### What the task requires
Nothing in the entries may change when they are transcribed.

### Data in this exercise
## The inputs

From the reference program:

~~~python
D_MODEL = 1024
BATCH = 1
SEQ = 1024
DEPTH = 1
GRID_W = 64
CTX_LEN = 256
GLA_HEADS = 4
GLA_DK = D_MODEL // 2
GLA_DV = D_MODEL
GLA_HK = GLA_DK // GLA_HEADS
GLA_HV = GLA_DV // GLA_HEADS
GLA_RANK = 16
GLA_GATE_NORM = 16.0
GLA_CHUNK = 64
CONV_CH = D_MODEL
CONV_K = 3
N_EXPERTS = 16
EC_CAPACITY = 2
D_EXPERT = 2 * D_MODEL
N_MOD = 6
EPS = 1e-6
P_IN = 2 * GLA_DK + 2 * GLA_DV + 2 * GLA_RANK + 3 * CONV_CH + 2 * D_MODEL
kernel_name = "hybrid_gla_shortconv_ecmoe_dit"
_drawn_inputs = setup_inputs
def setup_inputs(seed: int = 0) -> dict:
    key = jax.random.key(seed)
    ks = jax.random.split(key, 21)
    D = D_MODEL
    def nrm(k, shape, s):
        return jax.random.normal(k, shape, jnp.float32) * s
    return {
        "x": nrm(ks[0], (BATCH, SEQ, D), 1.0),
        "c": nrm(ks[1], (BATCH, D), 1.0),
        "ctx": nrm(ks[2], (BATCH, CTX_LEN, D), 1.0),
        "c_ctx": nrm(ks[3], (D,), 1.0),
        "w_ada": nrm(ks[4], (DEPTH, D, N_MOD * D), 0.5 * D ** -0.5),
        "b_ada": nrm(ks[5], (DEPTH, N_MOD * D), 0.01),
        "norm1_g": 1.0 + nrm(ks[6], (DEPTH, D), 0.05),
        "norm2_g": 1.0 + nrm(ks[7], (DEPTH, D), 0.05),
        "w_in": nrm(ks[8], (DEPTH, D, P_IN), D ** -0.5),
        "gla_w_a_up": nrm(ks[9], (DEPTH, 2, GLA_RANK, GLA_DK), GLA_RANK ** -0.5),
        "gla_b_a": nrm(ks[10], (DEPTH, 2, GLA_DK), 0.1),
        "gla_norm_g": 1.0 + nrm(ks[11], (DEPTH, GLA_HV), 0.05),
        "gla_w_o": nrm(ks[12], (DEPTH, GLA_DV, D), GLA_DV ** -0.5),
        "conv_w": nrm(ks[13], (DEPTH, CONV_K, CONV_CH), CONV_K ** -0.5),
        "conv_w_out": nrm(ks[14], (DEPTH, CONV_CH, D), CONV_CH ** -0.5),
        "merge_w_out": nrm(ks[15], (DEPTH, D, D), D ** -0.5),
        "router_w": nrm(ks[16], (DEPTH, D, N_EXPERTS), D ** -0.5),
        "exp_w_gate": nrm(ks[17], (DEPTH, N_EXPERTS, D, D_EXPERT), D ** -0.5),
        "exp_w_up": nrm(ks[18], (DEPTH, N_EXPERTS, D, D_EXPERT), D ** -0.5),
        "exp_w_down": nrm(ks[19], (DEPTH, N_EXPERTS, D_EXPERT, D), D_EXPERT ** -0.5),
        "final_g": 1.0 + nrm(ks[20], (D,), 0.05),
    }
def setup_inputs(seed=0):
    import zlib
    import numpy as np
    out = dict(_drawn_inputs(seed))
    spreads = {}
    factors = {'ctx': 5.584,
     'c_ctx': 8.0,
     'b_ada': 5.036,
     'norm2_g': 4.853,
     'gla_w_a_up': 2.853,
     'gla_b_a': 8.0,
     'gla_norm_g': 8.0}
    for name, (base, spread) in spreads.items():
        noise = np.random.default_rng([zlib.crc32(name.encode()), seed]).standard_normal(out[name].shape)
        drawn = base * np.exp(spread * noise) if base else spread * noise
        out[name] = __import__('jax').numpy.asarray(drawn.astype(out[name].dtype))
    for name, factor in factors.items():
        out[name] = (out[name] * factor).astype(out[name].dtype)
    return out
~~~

### Solution to the problem
## The inputs

From the reference program:

~~~python
D_MODEL = 1024
BATCH = 1
SEQ = 1024
DEPTH = 1
GRID_W = 64
CTX_LEN = 256
GLA_HEADS = 4
GLA_DK = D_MODEL // 2
GLA_DV = D_MODEL
GLA_HK = GLA_DK // GLA_HEADS
GLA_HV = GLA_DV // GLA_HEADS
GLA_RANK = 16
GLA_GATE_NORM = 16.0
GLA_CHUNK = 64
CONV_CH = D_MODEL
CONV_K = 3
N_EXPERTS = 16
EC_CAPACITY = 2
D_EXPERT = 2 * D_MODEL
N_MOD = 6
EPS = 1e-6
P_IN = 2 * GLA_DK + 2 * GLA_DV + 2 * GLA_RANK + 3 * CONV_CH + 2 * D_MODEL
kernel_name = "hybrid_gla_shortconv_ecmoe_dit"
_drawn_inputs = setup_inputs
def setup_inputs(seed: int = 0) -> dict:
    key = jax.random.key(seed)
    ks = jax.random.split(key, 21)
    D = D_MODEL
    def nrm(k, shape, s):
        return jax.random.normal(k, shape, jnp.float32) * s
    return {
        "x": nrm(ks[0], (BATCH, SEQ, D), 1.0),
        "c": nrm(ks[1], (BATCH, D), 1.0),
        "ctx": nrm(ks[2], (BATCH, CTX_LEN, D), 1.0),
        "c_ctx": nrm(ks[3], (D,), 1.0),
        "w_ada": nrm(ks[4], (DEPTH, D, N_MOD * D), 0.5 * D ** -0.5),
        "b_ada": nrm(ks[5], (DEPTH, N_MOD * D), 0.01),
        "norm1_g": 1.0 + nrm(ks[6], (DEPTH, D), 0.05),
        "norm2_g": 1.0 + nrm(ks[7], (DEPTH, D), 0.05),
        "w_in": nrm(ks[8], (DEPTH, D, P_IN), D ** -0.5),
        "gla_w_a_up": nrm(ks[9], (DEPTH, 2, GLA_RANK, GLA_DK), GLA_RANK ** -0.5),
        "gla_b_a": nrm(ks[10], (DEPTH, 2, GLA_DK), 0.1),
        "gla_norm_g": 1.0 + nrm(ks[11], (DEPTH, GLA_HV), 0.05),
        "gla_w_o": nrm(ks[12], (DEPTH, GLA_DV, D), GLA_DV ** -0.5),
        "conv_w": nrm(ks[13], (DEPTH, CONV_K, CONV_CH), CONV_K ** -0.5),
        "conv_w_out": nrm(ks[14], (DEPTH, CONV_CH, D), CONV_CH ** -0.5),
        "merge_w_out": nrm(ks[15], (DEPTH, D, D), D ** -0.5),
        "router_w": nrm(ks[16], (DEPTH, D, N_EXPERTS), D ** -0.5),
        "exp_w_gate": nrm(ks[17], (DEPTH, N_EXPERTS, D, D_EXPERT), D ** -0.5),
        "exp_w_up": nrm(ks[18], (DEPTH, N_EXPERTS, D, D_EXPERT), D ** -0.5),
        "exp_w_down": nrm(ks[19], (DEPTH, N_EXPERTS, D_EXPERT, D), D_EXPERT ** -0.5),
        "final_g": 1.0 + nrm(ks[20], (D,), 0.05),
    }
def setup_inputs(seed=0):
    import zlib
    import numpy as np
    out = dict(_drawn_inputs(seed))
    spreads = {}
    factors = {'ctx': 5.584,
     'c_ctx': 8.0,
     'b_ada': 5.036,
     'norm2_g': 4.853,
     'gla_w_a_up': 2.853,
     'gla_b_a': 8.0,
     'gla_norm_g': 8.0}
    for name, (base, spread) in spreads.items():
        noise = np.random.default_rng([zlib.crc32(name.encode()), seed]).standard_normal(out[name].shape)
        drawn = base * np.exp(spread * noise) if base else spread * noise
        out[name] = __import__('jax').numpy.asarray(drawn.astype(out[name].dtype))
    for name, factor in factors.items():
        out[name] = (out[name] * factor).astype(out[name].dtype)
    return out
~~~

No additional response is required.